» What needs to be done
What you return must be exactly the lines from the one containing "q in range(2)" through the close of the listing, both included.

Data records START

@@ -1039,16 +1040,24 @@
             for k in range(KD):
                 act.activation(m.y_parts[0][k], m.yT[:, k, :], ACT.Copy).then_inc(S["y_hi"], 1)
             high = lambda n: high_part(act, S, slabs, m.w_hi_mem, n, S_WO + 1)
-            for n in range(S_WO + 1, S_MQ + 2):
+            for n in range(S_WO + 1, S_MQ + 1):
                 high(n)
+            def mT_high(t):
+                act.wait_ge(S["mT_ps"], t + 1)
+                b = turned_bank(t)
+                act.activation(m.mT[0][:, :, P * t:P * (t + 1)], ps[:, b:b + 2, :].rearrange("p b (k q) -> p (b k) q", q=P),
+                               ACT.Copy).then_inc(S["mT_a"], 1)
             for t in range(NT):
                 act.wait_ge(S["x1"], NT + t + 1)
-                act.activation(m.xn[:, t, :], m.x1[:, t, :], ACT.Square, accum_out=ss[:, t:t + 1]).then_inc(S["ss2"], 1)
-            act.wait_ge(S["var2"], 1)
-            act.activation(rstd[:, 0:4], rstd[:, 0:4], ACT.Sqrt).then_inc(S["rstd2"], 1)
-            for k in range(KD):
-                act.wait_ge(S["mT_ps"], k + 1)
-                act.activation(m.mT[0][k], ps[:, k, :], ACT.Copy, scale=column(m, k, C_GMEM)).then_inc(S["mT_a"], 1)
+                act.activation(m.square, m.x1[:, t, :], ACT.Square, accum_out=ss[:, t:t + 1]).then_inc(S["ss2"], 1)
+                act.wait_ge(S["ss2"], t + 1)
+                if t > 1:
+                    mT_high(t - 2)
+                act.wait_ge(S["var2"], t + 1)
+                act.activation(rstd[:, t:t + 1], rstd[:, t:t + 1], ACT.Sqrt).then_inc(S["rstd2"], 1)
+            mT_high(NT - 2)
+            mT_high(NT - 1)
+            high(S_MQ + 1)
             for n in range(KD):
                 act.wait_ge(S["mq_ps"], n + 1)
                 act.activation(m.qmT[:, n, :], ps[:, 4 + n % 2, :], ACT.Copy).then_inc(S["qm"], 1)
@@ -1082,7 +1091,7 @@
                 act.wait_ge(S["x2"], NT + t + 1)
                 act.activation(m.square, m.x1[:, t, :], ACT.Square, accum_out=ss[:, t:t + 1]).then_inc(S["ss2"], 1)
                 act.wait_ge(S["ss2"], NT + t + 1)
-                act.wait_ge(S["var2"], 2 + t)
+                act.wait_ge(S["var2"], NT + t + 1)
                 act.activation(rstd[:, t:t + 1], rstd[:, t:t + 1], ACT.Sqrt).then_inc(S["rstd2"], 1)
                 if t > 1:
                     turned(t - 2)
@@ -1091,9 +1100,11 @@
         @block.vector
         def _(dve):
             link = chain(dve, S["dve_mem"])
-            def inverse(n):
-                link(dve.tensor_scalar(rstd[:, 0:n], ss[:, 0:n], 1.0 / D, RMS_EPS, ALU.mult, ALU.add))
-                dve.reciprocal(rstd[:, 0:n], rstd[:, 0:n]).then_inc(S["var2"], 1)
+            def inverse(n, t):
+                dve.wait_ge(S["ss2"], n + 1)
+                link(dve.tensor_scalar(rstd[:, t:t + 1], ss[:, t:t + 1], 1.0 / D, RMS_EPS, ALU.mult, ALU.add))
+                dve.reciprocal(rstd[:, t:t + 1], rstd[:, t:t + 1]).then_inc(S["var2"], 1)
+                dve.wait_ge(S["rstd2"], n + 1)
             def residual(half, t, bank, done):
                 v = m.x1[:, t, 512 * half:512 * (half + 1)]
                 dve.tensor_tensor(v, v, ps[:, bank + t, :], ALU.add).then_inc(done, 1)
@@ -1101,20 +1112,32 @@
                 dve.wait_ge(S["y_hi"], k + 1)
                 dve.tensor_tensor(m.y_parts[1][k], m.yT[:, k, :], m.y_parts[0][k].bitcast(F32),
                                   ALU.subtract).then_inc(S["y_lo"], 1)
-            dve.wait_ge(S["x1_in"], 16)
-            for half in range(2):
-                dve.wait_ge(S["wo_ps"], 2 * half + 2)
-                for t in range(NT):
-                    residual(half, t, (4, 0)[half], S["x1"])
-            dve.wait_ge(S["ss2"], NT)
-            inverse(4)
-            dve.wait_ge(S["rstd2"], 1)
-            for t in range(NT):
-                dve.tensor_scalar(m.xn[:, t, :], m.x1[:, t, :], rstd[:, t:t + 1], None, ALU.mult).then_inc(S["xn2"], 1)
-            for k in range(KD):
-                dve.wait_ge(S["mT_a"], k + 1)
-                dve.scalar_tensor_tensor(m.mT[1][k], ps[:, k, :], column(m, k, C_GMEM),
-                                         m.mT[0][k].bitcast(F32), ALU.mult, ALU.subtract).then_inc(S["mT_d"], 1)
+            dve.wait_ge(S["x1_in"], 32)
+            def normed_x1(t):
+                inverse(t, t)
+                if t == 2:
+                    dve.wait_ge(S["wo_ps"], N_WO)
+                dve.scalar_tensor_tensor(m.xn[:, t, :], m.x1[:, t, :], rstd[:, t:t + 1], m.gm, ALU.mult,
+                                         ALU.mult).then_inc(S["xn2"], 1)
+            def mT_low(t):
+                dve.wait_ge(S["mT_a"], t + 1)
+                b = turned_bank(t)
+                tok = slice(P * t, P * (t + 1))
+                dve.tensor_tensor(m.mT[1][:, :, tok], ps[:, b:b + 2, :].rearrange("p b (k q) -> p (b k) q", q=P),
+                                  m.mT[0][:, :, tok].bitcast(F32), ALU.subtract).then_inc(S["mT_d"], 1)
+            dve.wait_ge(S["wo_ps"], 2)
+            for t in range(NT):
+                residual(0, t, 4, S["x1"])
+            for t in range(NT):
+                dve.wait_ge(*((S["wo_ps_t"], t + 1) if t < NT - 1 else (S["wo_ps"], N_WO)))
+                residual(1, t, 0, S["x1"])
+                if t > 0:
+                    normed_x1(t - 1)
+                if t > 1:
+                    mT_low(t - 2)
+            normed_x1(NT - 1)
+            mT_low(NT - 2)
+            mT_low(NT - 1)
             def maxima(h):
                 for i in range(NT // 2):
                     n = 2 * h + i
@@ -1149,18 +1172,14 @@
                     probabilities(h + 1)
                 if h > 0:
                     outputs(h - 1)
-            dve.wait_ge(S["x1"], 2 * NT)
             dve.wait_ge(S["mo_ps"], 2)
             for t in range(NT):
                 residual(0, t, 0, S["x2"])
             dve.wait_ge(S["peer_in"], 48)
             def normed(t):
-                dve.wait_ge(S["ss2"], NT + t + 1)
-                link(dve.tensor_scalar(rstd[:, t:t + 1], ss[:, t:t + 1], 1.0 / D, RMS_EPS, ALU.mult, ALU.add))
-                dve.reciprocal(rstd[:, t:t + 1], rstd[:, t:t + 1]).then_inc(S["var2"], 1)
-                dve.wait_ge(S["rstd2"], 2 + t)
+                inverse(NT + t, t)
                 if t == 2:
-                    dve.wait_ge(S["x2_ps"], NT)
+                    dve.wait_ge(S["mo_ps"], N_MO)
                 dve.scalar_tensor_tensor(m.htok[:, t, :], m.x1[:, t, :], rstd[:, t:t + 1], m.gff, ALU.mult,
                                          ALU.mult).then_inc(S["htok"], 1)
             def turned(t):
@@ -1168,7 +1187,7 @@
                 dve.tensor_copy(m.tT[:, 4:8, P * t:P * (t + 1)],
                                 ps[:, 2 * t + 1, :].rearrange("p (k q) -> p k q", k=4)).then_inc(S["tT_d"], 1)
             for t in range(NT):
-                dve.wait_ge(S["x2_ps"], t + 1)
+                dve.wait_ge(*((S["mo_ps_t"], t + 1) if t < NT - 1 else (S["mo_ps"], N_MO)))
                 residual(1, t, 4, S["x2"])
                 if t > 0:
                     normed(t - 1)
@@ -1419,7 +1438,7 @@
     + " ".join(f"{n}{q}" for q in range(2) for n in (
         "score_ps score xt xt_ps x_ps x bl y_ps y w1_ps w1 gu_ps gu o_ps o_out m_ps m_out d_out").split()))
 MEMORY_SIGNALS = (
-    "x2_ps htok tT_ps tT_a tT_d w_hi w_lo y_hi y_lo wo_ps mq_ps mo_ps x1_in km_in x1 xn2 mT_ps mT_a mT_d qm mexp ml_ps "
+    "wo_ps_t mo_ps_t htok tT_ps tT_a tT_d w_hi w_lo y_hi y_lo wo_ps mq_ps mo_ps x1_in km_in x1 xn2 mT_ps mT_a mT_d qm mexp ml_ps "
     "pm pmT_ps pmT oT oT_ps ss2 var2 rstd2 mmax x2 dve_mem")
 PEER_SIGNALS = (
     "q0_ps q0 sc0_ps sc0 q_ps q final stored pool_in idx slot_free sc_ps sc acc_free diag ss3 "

Data records END

» Written response
     + " ".join(f"{n}{q}" for q in range(2) for n in (
         "score_ps score xt xt_ps x_ps x bl y_ps y w1_ps w1 gu_ps gu o_ps o_out m_ps m_out d_out").split()))
 MEMORY_SIGNALS = (
-    "x2_ps htok tT_ps tT_a tT_d w_hi w_lo y_hi y_lo wo_ps mq_ps mo_ps x1_in km_in x1 xn2 mT_ps mT_a mT_d qm mexp ml_ps "
+    "wo_ps_t mo_ps_t htok tT_ps tT_a tT_d w_hi w_lo y_hi y_lo wo_ps mq_ps mo_ps x1_in km_in x1 xn2 mT_ps mT_a mT_d qm mexp ml_ps "
     "pm pmT_ps pmT oT oT_ps ss2 var2 rstd2 mmax x2 dve_mem")
 PEER_SIGNALS = (
     "q0_ps q0 sc0_ps sc0 q_ps q final stored pool_in idx slot_free sc_ps sc acc_free diag ss3 "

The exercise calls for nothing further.